_ASSIGNED TASK:_ Search each line below for the word "return" and list those that contain it.
DATASET RECORDS below:
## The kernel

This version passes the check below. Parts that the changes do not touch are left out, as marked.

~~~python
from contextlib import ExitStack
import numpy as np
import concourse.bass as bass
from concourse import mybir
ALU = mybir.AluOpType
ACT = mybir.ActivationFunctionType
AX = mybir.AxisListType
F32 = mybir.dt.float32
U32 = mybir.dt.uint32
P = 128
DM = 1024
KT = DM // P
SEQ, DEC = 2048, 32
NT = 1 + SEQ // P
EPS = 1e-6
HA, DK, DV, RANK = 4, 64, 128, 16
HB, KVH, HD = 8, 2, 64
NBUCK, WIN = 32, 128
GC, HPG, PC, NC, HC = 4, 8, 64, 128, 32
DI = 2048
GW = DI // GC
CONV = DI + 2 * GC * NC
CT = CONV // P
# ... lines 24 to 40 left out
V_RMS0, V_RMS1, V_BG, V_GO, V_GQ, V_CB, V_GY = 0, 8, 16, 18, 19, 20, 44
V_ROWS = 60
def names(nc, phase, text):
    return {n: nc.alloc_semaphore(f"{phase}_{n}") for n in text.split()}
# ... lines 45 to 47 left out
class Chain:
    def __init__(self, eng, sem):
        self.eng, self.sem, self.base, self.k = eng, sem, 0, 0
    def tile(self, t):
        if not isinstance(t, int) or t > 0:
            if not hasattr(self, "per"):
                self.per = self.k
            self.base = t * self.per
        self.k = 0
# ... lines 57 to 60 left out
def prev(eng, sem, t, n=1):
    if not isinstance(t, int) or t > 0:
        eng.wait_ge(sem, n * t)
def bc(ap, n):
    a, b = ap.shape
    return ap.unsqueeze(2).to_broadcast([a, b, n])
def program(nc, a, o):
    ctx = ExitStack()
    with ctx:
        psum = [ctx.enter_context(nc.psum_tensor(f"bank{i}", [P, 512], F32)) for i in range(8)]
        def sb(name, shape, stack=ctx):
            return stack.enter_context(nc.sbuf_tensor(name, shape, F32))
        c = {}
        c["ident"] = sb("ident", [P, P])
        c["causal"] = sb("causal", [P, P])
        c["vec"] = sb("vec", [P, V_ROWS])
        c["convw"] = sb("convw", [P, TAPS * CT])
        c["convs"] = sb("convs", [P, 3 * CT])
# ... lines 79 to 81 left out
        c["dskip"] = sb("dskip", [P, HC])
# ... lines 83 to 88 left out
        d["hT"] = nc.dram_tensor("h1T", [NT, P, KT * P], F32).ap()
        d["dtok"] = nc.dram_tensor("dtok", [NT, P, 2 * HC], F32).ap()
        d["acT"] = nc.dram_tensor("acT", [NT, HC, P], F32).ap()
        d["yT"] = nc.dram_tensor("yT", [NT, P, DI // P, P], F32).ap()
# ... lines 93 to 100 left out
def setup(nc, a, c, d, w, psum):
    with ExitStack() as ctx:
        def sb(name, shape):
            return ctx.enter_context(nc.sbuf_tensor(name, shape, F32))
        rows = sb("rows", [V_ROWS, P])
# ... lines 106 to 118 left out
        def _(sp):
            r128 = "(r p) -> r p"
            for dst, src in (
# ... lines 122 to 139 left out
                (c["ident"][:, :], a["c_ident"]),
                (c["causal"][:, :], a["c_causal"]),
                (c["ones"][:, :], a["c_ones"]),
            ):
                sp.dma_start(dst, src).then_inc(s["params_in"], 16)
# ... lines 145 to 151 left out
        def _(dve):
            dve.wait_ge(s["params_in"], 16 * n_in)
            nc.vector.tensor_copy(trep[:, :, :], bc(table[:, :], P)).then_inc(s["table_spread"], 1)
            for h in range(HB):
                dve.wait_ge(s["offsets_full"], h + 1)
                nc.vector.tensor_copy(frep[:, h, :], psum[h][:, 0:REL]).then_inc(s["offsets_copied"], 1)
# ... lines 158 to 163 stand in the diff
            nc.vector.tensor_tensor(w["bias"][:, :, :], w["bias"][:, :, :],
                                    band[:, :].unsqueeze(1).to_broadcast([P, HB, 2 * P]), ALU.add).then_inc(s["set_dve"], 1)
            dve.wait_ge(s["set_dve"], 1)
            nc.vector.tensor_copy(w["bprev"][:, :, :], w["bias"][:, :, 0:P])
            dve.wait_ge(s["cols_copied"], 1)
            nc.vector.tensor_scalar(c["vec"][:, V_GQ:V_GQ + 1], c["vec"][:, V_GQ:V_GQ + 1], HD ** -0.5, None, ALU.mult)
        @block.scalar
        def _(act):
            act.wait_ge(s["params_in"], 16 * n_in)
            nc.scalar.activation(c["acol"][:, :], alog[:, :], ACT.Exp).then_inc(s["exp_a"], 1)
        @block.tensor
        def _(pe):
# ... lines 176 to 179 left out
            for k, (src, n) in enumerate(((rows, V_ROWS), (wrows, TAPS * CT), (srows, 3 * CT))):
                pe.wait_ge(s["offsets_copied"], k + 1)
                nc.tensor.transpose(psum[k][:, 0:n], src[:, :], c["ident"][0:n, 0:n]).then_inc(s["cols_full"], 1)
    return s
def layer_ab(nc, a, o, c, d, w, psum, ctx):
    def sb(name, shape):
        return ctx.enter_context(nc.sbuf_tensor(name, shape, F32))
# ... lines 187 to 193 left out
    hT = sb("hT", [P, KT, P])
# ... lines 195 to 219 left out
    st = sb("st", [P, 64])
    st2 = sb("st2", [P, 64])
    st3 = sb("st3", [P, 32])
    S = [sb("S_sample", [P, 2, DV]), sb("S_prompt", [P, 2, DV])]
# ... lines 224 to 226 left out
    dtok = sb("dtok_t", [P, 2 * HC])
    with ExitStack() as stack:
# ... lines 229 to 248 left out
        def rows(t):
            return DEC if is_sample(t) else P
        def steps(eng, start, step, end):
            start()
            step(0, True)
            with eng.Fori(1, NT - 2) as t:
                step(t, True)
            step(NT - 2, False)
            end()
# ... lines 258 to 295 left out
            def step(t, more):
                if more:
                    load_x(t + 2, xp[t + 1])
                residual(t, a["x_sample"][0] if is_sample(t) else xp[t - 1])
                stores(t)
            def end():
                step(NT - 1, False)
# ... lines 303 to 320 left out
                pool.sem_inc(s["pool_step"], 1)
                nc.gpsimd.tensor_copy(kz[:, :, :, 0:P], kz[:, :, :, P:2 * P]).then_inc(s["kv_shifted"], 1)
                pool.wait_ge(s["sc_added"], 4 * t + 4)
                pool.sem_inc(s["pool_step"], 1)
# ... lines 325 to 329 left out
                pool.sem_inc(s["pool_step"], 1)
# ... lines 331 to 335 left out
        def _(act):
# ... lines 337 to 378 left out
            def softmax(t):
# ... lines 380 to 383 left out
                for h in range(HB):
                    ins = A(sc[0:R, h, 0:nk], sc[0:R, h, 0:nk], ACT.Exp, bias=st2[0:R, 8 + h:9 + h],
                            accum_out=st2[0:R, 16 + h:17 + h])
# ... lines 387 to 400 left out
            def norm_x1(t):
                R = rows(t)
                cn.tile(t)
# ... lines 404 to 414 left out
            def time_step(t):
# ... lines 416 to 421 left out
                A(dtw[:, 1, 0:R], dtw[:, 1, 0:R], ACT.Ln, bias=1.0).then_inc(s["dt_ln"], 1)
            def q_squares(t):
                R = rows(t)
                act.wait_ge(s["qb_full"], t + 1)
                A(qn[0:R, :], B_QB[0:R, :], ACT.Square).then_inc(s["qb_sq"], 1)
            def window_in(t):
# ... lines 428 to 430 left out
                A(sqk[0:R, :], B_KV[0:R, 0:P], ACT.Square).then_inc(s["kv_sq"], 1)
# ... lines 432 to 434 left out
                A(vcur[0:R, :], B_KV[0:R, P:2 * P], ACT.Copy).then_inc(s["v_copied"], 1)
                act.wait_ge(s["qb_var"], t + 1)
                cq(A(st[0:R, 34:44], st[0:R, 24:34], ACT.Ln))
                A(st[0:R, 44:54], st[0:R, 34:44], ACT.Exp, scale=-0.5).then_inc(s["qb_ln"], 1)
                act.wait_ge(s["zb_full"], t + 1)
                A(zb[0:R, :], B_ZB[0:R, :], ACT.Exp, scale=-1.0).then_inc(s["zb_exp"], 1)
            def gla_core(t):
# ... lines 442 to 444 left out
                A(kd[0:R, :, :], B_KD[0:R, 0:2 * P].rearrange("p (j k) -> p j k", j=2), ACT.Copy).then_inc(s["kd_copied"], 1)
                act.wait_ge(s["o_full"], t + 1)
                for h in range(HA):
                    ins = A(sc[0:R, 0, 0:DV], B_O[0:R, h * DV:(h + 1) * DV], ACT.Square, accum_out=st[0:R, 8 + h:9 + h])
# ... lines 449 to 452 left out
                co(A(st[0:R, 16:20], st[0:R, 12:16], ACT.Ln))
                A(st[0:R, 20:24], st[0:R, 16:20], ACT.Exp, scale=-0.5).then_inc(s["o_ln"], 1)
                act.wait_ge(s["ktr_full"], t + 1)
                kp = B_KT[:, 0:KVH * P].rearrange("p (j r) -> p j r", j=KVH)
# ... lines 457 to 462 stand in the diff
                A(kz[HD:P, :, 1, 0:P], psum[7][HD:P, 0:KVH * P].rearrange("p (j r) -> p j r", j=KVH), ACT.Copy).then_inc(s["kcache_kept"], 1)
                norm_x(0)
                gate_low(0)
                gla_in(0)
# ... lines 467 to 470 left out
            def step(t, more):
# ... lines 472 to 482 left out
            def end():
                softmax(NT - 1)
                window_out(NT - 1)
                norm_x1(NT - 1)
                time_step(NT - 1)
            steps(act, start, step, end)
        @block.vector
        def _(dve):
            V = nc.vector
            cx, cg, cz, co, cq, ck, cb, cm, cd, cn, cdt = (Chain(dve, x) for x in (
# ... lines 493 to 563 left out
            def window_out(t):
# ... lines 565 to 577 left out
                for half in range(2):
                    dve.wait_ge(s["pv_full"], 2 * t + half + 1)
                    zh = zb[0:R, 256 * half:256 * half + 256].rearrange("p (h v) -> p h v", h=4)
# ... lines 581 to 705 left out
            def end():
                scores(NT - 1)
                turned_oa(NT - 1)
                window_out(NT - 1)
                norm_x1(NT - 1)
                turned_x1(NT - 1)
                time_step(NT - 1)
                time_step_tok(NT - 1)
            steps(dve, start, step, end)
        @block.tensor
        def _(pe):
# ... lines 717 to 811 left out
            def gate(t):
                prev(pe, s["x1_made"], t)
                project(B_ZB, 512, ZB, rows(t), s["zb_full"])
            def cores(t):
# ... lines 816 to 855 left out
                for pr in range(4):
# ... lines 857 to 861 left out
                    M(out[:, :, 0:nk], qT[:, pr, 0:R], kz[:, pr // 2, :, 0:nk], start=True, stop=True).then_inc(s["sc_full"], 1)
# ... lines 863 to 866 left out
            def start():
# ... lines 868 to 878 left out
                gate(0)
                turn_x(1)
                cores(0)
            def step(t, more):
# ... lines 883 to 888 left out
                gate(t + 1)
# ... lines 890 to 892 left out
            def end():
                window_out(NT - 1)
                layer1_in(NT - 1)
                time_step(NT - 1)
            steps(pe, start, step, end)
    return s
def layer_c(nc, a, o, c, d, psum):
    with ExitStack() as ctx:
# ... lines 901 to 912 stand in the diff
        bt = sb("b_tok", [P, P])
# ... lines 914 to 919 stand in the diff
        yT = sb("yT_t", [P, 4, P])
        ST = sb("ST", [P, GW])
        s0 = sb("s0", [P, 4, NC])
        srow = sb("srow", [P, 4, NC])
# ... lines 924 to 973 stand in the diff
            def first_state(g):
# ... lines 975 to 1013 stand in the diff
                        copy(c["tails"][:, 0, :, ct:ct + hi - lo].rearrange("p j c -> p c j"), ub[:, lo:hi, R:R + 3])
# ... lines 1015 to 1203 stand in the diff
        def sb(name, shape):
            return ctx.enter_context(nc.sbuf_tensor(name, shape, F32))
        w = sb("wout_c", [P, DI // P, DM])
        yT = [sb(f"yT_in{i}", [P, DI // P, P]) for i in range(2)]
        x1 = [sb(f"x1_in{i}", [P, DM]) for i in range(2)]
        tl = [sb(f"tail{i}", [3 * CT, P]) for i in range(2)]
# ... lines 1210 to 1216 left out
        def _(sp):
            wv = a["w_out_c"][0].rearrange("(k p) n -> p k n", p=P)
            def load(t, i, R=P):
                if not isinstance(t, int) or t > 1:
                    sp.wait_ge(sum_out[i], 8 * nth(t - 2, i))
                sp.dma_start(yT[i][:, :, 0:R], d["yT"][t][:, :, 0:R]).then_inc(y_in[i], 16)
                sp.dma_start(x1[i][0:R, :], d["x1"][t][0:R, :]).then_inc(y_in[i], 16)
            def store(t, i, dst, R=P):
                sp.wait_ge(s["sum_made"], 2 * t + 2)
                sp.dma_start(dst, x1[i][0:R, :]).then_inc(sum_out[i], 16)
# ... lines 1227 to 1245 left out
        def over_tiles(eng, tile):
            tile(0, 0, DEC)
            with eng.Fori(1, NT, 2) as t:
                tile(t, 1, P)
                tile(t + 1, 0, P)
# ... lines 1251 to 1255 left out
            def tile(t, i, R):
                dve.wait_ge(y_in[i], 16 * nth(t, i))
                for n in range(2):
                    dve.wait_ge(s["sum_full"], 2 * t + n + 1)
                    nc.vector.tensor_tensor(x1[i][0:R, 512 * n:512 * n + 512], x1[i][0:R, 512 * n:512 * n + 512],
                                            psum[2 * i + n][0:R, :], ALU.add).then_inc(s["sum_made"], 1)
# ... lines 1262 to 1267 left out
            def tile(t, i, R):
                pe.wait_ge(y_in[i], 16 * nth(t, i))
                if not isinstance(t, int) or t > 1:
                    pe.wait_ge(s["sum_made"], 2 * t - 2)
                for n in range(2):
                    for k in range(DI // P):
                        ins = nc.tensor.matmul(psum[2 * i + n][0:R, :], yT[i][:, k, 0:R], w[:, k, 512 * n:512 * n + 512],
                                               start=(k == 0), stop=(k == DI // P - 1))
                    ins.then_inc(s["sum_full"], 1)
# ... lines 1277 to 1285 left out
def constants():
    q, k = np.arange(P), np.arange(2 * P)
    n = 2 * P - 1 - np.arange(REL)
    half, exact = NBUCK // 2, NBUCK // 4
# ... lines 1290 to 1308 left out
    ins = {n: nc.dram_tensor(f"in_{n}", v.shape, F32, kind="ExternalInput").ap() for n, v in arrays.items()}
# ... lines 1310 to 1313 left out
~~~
End of DATASET RECORDS.
_COMPLETED TASK:_
    return {n: nc.alloc_semaphore(f"{phase}_{n}") for n in text.split()}
    return ap.unsqueeze(2).to_broadcast([a, b, n])
            return stack.enter_context(nc.sbuf_tensor(name, shape, F32))
            return ctx.enter_context(nc.sbuf_tensor(name, shape, F32))
    return s
        return ctx.enter_context(nc.sbuf_tensor(name, shape, F32))
            return DEC if is_sample(t) else P
    return s
            return ctx.enter_context(nc.sbuf_tensor(name, shape, F32))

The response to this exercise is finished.